___ EXCERPTED DATA ___

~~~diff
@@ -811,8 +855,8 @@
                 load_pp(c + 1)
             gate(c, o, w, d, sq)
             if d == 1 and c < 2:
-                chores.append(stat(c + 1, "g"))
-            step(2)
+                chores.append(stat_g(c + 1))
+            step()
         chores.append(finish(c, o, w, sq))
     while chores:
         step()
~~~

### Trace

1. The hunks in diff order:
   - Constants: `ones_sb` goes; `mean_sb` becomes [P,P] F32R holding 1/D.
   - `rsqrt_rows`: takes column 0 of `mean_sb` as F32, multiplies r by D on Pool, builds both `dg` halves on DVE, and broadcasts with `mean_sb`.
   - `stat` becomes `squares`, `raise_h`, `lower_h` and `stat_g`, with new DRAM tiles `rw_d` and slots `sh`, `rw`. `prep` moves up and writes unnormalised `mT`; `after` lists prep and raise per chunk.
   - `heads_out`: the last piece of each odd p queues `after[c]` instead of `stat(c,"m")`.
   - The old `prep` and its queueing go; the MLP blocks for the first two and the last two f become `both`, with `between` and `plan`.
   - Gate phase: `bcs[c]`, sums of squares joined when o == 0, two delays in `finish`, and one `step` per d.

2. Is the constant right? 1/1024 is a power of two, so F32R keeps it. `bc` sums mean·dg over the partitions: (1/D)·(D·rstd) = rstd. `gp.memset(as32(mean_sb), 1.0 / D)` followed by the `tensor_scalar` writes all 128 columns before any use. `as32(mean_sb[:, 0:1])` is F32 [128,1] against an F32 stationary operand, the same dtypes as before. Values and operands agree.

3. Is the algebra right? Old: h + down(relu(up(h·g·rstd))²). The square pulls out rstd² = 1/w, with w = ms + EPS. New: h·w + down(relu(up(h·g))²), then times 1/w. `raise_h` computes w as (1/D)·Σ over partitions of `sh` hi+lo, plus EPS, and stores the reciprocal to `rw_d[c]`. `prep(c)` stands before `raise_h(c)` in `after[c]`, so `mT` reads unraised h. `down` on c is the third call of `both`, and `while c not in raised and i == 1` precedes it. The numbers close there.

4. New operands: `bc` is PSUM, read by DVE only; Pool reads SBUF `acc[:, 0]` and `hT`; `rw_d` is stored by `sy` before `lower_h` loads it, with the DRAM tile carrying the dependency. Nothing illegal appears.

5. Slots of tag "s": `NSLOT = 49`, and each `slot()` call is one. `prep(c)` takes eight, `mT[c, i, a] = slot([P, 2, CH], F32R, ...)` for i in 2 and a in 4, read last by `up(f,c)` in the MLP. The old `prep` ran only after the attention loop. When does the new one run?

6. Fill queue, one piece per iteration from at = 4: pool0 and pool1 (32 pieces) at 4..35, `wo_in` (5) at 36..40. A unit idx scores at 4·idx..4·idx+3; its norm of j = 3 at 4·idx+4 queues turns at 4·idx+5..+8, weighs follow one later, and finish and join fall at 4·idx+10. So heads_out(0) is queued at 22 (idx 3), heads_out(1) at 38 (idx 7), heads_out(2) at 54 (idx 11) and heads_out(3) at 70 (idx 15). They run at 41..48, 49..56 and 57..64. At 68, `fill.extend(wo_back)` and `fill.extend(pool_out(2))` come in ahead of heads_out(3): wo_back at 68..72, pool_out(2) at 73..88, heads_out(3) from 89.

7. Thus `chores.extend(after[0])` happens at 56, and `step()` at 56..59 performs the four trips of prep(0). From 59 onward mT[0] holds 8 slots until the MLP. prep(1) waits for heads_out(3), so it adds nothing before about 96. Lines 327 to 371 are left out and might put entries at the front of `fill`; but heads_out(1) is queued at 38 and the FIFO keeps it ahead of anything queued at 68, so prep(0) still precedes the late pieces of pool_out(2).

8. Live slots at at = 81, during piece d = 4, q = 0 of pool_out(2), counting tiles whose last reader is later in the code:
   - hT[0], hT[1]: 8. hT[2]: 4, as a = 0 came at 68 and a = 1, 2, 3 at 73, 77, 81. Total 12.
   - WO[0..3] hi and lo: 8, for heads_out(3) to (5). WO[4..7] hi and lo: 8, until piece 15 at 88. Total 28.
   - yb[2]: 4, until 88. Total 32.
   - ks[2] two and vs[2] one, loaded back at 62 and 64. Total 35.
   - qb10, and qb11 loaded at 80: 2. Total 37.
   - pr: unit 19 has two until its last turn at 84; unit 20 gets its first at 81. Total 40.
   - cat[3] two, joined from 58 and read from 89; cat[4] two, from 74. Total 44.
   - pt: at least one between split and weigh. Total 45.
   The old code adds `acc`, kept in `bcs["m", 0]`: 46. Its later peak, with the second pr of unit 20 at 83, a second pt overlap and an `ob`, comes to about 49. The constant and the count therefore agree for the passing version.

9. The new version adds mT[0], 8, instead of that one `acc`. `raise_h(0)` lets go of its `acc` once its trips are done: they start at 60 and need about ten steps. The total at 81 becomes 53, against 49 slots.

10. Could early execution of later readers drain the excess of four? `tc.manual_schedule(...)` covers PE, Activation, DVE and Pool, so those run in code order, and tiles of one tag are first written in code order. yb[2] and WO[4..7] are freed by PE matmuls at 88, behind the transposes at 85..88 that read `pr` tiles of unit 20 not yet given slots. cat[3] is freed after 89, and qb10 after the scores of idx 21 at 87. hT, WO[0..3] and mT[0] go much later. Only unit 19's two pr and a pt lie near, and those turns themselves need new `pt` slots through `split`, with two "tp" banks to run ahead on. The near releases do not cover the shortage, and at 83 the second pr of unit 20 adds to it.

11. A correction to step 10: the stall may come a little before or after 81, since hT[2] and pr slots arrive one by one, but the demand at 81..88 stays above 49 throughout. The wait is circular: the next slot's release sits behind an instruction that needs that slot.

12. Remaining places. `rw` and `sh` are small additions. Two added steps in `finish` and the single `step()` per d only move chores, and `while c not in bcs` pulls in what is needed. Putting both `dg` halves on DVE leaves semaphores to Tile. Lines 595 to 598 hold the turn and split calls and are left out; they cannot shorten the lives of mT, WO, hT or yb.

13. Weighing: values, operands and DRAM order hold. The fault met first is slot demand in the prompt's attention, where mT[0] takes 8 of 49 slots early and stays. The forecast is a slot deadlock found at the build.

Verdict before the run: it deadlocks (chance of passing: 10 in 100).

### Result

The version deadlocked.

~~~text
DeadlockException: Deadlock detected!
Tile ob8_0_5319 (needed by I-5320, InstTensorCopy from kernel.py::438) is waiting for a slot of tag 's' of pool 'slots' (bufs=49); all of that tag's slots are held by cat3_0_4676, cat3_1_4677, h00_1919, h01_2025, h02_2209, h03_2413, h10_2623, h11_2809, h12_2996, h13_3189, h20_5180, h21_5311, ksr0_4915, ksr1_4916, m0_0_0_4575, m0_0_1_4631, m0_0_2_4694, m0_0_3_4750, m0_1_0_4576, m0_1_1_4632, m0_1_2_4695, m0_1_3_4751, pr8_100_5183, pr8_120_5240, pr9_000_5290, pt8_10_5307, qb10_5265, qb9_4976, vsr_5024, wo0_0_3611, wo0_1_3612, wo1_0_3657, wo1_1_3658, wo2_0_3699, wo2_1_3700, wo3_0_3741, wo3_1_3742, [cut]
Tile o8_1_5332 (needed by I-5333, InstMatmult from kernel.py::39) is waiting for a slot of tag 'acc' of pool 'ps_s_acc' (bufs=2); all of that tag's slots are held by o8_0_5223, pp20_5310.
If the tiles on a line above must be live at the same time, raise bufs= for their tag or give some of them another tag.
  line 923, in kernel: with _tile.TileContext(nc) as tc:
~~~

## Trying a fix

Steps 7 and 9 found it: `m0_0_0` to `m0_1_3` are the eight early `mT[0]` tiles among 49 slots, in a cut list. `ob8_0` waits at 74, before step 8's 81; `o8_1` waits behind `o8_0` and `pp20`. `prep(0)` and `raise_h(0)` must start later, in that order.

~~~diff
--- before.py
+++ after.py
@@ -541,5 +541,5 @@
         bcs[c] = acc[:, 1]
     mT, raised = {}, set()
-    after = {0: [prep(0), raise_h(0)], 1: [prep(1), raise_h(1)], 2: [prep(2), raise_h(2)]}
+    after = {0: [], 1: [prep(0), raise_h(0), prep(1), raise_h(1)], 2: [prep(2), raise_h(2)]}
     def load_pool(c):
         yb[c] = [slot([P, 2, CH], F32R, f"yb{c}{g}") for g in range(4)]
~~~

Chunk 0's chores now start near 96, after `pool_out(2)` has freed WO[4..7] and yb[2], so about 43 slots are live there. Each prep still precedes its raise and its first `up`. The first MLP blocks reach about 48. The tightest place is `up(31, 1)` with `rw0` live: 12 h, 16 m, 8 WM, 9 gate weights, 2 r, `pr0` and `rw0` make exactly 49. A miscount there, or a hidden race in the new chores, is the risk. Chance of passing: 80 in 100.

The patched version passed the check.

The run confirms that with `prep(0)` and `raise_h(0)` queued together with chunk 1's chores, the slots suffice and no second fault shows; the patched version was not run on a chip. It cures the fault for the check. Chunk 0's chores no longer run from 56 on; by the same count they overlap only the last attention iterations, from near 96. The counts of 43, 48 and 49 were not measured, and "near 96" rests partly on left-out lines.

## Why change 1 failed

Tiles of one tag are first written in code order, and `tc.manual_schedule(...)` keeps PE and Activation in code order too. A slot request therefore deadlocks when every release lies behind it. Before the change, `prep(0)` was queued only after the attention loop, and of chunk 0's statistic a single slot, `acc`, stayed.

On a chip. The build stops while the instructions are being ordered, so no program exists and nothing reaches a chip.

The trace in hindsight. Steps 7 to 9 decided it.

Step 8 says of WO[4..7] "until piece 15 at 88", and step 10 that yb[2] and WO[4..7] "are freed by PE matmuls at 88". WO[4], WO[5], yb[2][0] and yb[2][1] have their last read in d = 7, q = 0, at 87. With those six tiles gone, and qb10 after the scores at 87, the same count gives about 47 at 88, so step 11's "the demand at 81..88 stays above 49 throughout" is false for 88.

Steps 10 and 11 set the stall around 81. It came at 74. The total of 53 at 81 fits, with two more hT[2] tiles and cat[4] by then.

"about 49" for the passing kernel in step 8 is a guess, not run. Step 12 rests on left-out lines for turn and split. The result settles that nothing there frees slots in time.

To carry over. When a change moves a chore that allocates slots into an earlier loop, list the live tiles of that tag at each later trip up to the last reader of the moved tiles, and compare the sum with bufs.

___

◆ TASK GOAL: The word "squares" appears in some lines above. Return every one of those lines.

◆ EXERCISE OUTPUT:
   - `stat` becomes `squares`, `raise_h`, `lower_h` and `stat_g`, with new DRAM tiles `rw_d` and slots `sh`, `rw`. `prep` moves up and writes unnormalised `mT`; `after` lists prep and raise per chunk.
   - Gate phase: `bcs[c]`, sums of squares joined when o == 0, two delays in `finish`, and one `step` per d.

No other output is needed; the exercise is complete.